# Exercise material
---*---

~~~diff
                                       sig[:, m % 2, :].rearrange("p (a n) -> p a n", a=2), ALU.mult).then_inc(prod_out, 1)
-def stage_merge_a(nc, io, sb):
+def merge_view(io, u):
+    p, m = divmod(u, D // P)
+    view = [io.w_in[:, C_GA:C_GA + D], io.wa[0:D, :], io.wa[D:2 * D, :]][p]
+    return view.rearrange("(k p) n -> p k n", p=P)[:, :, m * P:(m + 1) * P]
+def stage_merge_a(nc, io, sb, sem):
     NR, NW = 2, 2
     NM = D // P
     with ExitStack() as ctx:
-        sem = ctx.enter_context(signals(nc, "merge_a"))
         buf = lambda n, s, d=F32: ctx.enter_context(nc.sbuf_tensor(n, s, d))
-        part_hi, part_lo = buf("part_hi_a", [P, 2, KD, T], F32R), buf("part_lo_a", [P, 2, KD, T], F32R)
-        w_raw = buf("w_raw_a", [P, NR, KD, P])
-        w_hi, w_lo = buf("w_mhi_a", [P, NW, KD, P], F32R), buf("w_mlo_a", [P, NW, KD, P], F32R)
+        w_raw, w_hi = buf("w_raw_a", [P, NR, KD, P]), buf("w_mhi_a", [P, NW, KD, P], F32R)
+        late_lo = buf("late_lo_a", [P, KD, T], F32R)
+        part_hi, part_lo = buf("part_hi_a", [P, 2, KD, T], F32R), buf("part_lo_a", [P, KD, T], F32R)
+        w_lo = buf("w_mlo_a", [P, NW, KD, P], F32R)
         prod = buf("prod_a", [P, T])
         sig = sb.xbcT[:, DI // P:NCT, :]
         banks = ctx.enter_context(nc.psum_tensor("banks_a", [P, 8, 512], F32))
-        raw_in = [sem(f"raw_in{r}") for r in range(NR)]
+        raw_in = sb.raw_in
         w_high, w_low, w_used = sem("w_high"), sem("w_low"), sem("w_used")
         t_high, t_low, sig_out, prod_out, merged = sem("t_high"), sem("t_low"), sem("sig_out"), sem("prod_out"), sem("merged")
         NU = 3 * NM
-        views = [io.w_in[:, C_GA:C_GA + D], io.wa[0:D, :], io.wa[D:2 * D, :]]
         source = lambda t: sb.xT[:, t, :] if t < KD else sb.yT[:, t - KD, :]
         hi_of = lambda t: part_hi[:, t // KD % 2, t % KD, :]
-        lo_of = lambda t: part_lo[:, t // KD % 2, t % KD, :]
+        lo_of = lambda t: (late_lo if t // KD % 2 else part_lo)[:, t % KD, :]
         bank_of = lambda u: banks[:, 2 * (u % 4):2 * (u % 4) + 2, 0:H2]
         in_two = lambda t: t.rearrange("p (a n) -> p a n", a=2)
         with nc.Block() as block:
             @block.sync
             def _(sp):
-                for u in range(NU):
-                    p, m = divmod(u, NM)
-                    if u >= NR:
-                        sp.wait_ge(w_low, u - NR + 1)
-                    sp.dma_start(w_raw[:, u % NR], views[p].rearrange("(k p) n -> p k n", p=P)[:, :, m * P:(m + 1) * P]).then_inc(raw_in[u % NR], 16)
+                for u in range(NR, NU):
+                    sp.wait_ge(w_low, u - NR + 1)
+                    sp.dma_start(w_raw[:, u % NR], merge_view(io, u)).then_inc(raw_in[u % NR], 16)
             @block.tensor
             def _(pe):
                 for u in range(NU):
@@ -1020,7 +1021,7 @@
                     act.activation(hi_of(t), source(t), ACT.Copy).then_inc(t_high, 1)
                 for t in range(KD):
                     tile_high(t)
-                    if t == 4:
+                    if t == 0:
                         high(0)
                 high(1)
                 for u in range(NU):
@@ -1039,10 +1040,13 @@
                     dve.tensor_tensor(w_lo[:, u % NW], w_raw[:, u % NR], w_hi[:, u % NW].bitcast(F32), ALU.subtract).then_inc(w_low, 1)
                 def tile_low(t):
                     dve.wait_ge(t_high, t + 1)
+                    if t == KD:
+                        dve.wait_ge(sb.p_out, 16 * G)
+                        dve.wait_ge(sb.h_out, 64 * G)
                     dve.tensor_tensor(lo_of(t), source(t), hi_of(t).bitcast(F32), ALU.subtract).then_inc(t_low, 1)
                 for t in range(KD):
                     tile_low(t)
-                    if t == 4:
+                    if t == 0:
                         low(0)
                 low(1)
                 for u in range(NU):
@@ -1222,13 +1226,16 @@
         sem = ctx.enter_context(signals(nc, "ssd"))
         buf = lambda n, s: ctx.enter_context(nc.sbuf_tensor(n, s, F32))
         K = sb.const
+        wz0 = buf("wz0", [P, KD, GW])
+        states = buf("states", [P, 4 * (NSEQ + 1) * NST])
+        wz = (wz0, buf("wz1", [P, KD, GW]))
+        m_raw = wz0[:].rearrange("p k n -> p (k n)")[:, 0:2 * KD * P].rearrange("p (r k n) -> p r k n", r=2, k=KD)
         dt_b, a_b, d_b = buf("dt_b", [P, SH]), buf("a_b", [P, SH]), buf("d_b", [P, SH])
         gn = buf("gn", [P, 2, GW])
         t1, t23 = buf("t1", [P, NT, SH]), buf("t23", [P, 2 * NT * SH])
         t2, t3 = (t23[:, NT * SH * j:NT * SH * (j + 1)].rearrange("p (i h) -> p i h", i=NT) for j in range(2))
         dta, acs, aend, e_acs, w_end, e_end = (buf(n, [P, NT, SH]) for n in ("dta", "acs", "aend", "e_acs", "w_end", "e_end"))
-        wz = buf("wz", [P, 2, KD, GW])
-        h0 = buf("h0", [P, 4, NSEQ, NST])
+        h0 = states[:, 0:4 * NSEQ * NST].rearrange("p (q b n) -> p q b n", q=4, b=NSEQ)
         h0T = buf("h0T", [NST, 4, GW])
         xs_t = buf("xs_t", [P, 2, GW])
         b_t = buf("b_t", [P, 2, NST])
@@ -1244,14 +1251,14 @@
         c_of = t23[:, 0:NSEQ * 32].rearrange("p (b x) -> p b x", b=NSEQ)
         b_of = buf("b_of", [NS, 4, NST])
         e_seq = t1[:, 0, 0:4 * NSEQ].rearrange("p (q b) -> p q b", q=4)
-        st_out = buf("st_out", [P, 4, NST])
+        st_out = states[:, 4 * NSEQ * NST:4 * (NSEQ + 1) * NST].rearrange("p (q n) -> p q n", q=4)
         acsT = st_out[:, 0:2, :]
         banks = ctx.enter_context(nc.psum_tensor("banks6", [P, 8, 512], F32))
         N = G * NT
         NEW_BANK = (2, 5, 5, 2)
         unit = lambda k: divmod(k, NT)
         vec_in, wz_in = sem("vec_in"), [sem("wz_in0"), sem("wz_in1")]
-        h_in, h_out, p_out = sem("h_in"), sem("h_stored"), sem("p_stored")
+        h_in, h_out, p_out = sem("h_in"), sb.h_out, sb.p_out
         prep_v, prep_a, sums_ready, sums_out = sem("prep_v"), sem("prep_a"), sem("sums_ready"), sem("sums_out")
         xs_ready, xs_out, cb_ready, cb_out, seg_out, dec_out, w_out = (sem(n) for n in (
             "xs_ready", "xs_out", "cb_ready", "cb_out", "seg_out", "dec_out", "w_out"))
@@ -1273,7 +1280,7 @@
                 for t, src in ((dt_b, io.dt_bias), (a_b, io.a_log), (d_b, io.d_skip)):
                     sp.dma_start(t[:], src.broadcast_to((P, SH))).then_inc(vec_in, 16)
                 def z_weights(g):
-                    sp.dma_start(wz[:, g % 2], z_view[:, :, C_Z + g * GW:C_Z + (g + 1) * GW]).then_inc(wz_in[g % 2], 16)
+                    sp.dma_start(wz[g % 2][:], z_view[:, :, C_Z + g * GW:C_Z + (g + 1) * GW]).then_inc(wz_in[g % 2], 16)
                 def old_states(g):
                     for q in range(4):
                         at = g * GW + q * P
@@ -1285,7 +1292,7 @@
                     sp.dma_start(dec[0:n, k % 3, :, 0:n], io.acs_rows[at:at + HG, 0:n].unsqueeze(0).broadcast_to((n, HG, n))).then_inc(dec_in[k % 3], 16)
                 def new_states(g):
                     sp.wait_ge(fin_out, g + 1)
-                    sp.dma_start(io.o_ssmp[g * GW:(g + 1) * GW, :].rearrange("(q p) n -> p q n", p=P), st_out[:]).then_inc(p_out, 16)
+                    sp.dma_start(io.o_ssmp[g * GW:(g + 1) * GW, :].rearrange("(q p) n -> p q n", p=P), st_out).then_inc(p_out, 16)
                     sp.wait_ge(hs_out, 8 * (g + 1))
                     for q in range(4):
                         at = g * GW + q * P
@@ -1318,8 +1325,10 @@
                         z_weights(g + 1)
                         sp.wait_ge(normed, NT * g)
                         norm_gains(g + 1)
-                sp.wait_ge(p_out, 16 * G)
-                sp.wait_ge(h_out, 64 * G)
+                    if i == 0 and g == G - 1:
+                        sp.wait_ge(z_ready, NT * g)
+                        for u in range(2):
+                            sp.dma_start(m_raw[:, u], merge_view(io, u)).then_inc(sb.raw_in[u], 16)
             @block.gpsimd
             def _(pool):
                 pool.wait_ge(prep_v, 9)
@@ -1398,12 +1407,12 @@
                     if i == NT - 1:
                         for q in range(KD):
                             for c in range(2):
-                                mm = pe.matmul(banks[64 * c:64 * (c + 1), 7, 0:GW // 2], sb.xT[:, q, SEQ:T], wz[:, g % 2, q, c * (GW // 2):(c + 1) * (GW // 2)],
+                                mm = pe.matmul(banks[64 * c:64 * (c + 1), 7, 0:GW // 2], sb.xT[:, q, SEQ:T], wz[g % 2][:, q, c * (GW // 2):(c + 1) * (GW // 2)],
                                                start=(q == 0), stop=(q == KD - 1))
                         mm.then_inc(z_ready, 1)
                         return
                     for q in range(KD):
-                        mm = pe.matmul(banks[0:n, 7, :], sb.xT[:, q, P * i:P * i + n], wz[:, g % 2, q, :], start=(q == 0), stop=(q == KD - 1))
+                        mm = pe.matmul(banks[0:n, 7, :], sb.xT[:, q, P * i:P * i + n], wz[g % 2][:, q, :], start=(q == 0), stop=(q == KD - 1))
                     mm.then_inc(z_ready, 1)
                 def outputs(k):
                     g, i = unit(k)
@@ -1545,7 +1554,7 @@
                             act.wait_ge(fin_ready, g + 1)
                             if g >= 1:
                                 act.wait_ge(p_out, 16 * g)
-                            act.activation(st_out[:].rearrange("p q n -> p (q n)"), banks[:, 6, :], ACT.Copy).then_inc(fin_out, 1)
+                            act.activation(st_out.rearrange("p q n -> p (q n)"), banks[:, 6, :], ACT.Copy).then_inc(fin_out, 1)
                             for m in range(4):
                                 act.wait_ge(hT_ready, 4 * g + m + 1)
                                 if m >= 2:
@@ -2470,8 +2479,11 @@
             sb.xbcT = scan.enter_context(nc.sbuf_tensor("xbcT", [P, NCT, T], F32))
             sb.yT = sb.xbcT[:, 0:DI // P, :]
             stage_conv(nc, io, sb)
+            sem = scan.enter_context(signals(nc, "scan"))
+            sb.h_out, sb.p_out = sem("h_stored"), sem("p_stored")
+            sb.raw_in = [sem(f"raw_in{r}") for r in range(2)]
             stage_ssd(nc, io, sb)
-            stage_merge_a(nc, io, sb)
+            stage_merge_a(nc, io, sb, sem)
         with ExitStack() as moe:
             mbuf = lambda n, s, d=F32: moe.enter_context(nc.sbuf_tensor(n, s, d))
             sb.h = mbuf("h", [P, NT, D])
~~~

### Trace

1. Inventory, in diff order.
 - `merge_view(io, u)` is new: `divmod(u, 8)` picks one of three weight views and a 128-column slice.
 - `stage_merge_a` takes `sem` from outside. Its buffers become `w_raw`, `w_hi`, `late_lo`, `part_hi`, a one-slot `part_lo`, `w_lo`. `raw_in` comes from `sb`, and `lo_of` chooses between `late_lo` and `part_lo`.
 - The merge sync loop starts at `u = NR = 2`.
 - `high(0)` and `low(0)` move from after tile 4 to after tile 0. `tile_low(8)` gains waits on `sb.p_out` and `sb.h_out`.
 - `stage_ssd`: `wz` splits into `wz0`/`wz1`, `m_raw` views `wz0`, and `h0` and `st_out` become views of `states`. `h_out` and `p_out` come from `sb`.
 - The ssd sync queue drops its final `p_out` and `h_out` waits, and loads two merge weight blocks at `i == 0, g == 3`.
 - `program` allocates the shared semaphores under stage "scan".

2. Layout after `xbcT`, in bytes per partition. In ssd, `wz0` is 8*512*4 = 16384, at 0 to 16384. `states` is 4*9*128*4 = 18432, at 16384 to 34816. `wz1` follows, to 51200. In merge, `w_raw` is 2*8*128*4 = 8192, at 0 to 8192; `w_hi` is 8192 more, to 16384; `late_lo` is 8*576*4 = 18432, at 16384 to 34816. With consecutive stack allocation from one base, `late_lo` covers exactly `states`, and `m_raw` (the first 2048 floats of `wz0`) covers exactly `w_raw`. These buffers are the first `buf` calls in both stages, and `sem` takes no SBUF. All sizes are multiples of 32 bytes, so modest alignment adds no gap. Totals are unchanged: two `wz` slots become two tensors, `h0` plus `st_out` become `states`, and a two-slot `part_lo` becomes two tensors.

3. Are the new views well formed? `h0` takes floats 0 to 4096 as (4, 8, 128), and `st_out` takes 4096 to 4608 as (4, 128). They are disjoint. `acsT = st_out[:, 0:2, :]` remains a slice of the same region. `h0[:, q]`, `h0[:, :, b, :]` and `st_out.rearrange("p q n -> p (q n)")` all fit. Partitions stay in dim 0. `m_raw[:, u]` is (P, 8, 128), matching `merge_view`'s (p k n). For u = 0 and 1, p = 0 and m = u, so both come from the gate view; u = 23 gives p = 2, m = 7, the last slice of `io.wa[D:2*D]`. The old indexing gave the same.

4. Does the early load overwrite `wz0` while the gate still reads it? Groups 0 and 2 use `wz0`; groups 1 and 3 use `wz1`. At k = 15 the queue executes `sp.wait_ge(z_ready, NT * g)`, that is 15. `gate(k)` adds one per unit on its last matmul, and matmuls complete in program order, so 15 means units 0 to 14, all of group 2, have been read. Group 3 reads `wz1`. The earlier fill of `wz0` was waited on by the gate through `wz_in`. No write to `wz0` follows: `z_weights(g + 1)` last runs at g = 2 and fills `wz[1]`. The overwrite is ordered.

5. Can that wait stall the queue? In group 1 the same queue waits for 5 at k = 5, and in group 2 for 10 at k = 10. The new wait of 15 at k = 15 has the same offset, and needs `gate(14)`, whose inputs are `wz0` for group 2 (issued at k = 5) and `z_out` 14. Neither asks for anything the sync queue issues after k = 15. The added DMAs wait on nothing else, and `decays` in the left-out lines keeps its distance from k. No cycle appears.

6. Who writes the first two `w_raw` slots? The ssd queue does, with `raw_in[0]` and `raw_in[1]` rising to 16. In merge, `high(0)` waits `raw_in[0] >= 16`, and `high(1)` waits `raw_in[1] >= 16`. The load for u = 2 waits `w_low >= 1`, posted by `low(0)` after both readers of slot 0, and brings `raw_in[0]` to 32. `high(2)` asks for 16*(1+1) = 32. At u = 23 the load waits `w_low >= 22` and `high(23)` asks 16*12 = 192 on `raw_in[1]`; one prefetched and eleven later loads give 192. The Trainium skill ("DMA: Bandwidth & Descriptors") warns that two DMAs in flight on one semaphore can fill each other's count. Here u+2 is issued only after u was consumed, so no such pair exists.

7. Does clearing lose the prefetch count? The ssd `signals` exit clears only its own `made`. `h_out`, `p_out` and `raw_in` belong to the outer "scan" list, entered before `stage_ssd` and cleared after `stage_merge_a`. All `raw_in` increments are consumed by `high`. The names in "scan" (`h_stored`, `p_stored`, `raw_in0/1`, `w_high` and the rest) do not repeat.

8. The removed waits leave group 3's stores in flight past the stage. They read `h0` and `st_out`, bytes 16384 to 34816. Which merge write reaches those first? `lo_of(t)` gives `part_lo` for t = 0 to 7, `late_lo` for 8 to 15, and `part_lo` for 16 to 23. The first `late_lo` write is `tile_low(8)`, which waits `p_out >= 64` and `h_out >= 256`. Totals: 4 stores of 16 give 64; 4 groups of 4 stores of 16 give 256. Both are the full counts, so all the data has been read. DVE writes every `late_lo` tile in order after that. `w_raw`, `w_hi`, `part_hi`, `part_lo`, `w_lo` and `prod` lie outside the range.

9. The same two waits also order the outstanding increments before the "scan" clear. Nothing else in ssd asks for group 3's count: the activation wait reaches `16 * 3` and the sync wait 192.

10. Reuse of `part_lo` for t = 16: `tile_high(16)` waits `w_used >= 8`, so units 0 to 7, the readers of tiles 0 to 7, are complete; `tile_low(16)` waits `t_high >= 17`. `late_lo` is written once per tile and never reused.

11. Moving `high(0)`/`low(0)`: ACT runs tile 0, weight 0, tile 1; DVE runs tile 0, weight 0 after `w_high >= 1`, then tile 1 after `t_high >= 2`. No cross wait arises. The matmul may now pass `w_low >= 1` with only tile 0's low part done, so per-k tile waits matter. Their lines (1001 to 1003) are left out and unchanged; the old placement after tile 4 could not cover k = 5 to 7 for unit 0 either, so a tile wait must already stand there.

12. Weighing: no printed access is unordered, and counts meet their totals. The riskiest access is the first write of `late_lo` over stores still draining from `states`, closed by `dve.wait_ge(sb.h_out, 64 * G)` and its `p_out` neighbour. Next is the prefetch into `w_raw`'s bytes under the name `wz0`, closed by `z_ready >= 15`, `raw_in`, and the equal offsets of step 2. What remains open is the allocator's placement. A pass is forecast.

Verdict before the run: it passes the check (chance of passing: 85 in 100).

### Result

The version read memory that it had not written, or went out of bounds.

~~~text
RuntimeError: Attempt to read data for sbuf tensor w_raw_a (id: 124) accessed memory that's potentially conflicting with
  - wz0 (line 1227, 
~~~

---*---

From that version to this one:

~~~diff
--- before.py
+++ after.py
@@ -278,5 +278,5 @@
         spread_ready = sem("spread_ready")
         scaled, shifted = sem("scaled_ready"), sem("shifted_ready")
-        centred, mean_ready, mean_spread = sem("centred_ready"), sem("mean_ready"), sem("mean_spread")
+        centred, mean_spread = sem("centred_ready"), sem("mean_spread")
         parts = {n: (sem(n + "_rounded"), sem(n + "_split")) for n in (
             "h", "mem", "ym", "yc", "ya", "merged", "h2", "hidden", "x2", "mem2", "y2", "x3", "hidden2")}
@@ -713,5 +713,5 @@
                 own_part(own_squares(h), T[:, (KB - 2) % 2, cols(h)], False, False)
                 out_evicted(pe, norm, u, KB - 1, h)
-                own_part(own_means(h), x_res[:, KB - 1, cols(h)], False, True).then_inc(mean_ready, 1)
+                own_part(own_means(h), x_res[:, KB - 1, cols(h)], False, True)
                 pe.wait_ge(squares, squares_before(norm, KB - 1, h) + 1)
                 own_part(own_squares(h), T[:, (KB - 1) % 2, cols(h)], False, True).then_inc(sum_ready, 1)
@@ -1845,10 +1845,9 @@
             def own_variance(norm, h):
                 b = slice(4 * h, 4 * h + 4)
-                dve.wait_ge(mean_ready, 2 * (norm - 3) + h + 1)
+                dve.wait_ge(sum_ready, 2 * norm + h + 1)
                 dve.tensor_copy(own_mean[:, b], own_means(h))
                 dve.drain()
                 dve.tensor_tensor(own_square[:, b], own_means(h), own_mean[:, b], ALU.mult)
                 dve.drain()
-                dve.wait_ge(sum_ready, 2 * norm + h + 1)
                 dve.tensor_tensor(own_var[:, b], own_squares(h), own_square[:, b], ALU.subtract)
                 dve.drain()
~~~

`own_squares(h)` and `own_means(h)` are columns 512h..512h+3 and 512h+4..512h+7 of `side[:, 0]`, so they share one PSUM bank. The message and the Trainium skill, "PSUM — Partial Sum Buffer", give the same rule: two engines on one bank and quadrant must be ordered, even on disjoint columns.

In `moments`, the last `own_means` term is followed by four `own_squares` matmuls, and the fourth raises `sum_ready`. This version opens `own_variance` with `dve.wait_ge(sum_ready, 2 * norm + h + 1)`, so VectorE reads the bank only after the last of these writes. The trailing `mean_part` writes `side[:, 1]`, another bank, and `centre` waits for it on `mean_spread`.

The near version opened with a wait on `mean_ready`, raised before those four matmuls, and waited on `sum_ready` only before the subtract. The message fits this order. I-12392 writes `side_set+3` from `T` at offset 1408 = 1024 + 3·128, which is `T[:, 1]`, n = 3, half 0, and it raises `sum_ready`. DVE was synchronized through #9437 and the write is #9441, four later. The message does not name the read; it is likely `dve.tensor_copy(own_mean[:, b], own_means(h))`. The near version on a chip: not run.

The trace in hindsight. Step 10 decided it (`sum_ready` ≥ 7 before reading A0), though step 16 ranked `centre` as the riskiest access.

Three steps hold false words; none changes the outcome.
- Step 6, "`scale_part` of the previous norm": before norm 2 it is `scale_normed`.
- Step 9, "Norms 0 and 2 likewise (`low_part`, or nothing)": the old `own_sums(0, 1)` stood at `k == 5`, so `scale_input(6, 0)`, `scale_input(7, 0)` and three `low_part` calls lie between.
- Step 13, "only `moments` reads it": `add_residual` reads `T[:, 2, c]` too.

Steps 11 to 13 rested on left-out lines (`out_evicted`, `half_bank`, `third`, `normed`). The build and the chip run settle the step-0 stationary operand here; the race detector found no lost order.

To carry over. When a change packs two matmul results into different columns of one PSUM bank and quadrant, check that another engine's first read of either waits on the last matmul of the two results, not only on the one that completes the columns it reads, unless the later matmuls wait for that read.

---*---

# Exercise objective
From the records above, transcribe without alteration every line from the one with "3. Are the new" to the one with "4. Does the", inclusive.

# Answer to this task
3. Are the new views well formed? `h0` takes floats 0 to 4096 as (4, 8, 128), and `st_out` takes 4096 to 4608 as (4, 128). They are disjoint. `acsT = st_out[:, 0:2, :]` remains a slice of the same region. `h0[:, q]`, `h0[:, :, b, :]` and `st_out.rearrange("p q n -> p (q n)")` all fit. Partitions stay in dim 0. `m_raw[:, u]` is (P, 8, 128), matching `merge_view`'s (p k n). For u = 0 and 1, p = 0 and m = u, so both come from the gate view; u = 23 gives p = 2, m = 7, the last slice of `io.wa[D:2*D]`. The old indexing gave the same.

4. Does the early load overwrite `wz0` while the gate still reads it? Groups 0 and 2 use `wz0`; groups 1 and 3 use `wz1`. At k = 15 the queue executes `sp.wait_ge(z_ready, NT * g)`, that is 15. `gate(k)` adds one per unit on its last matmul, and matmuls complete in program order, so 15 means units 0 to 14, all of group 2, have been read. Group 3 reads `wz1`. The earlier fill of `wz0` was waited on by the gate through `wz_in`. No write to `wz0` follows: `z_weights(g + 1)` last runs at g = 2 and fills `wz[1]`. The overwrite is ordered.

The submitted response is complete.